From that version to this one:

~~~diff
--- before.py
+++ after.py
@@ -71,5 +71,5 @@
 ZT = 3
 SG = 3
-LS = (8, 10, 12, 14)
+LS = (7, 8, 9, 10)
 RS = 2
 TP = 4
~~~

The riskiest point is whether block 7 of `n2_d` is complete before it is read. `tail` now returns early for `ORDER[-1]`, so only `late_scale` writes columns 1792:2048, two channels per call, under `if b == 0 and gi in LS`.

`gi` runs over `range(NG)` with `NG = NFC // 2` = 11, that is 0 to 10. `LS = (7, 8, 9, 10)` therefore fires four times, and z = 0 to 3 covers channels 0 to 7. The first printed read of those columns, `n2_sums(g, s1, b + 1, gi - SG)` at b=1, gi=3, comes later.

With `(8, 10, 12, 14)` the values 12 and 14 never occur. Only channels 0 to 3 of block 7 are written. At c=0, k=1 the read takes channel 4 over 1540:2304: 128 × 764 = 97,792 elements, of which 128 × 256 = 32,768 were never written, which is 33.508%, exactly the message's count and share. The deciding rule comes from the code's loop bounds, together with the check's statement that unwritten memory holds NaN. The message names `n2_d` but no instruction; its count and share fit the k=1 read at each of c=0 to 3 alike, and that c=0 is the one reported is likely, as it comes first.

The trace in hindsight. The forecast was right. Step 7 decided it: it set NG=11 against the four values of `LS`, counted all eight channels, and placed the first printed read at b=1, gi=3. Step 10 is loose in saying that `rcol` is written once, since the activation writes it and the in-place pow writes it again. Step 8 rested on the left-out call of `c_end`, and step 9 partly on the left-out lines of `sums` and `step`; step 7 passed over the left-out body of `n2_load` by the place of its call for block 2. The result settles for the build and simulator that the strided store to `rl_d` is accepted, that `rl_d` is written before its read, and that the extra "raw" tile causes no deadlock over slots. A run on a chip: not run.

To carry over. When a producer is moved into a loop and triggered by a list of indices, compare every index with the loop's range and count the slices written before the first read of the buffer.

====

### Requirement
The complete listing, transcribed exactly, is the expected answer.

### Expected answer
From that version to this one:

~~~diff
--- before.py
+++ after.py
@@ -71,5 +71,5 @@
 ZT = 3
 SG = 3
-LS = (8, 10, 12, 14)
+LS = (7, 8, 9, 10)
 RS = 2
 TP = 4
~~~

The riskiest point is whether block 7 of `n2_d` is complete before it is read. `tail` now returns early for `ORDER[-1]`, so only `late_scale` writes columns 1792:2048, two channels per call, under `if b == 0 and gi in LS`.

`gi` runs over `range(NG)` with `NG = NFC // 2` = 11, that is 0 to 10. `LS = (7, 8, 9, 10)` therefore fires four times, and z = 0 to 3 covers channels 0 to 7. The first printed read of those columns, `n2_sums(g, s1, b + 1, gi - SG)` at b=1, gi=3, comes later.

With `(8, 10, 12, 14)` the values 12 and 14 never occur. Only channels 0 to 3 of block 7 are written. At c=0, k=1 the read takes channel 4 over 1540:2304: 128 × 764 = 97,792 elements, of which 128 × 256 = 32,768 were never written, which is 33.508%, exactly the message's count and share. The deciding rule comes from the code's loop bounds, together with the check's statement that unwritten memory holds NaN. The message names `n2_d` but no instruction; its count and share fit the k=1 read at each of c=0 to 3 alike, and that c=0 is the one reported is likely, as it comes first.

The trace in hindsight. The forecast was right. Step 7 decided it: it set NG=11 against the four values of `LS`, counted all eight channels, and placed the first printed read at b=1, gi=3. Step 10 is loose in saying that `rcol` is written once, since the activation writes it and the in-place pow writes it again. Step 8 rested on the left-out call of `c_end`, and step 9 partly on the left-out lines of `sums` and `step`; step 7 passed over the left-out body of `n2_load` by the place of its call for block 2. The result settles for the build and simulator that the strided store to `rl_d` is accepted, that `rl_d` is written before its read, and that the extra "raw" tile causes no deadlock over slots. A run on a chip: not run.

To carry over. When a producer is moved into a loop and triggered by a list of indices, compare every index with the loop's range and count the slices written before the first read of the buffer.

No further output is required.